## Records provided
----------

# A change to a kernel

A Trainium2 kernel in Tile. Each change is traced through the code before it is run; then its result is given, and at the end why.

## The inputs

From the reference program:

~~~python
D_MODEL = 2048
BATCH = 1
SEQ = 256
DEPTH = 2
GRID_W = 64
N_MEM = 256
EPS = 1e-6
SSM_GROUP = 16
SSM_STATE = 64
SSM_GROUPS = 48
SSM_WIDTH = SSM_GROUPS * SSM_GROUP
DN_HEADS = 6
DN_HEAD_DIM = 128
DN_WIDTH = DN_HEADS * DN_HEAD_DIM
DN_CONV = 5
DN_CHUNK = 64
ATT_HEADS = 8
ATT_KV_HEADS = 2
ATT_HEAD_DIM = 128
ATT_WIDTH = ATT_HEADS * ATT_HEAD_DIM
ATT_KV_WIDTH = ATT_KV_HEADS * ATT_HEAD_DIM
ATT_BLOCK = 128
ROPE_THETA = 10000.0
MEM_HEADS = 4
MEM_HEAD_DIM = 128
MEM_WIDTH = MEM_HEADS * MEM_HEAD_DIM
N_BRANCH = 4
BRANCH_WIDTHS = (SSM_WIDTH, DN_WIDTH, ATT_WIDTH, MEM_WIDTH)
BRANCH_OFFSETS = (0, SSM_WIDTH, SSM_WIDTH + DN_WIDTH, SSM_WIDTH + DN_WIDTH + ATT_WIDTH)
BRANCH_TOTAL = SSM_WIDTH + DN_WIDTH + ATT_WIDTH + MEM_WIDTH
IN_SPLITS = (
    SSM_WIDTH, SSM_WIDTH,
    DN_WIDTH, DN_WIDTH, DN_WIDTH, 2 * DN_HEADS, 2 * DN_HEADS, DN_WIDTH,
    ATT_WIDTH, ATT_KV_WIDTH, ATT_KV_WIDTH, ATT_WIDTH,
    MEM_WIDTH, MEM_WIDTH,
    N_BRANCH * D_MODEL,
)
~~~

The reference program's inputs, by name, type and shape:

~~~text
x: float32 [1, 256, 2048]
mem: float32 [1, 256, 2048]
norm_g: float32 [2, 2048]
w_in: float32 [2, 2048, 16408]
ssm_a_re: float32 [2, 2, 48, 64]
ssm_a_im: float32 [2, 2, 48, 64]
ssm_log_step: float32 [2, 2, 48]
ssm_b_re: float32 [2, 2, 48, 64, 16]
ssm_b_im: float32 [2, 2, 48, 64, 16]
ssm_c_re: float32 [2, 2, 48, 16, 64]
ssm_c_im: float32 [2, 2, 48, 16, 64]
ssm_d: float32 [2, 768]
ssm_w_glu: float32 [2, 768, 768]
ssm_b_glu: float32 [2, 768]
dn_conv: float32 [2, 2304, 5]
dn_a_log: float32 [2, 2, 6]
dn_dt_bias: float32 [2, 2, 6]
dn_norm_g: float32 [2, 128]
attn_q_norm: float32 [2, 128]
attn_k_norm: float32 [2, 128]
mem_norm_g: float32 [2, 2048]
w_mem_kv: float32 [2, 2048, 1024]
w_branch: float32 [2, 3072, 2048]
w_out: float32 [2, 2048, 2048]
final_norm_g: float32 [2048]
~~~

----------

## Exercise directions
Copy every line of the data that holds the string "change".

## Answer to this exercise
# A change to a kernel
A Trainium2 kernel in Tile. Each change is traced through the code before it is run; then its result is given, and at the end why.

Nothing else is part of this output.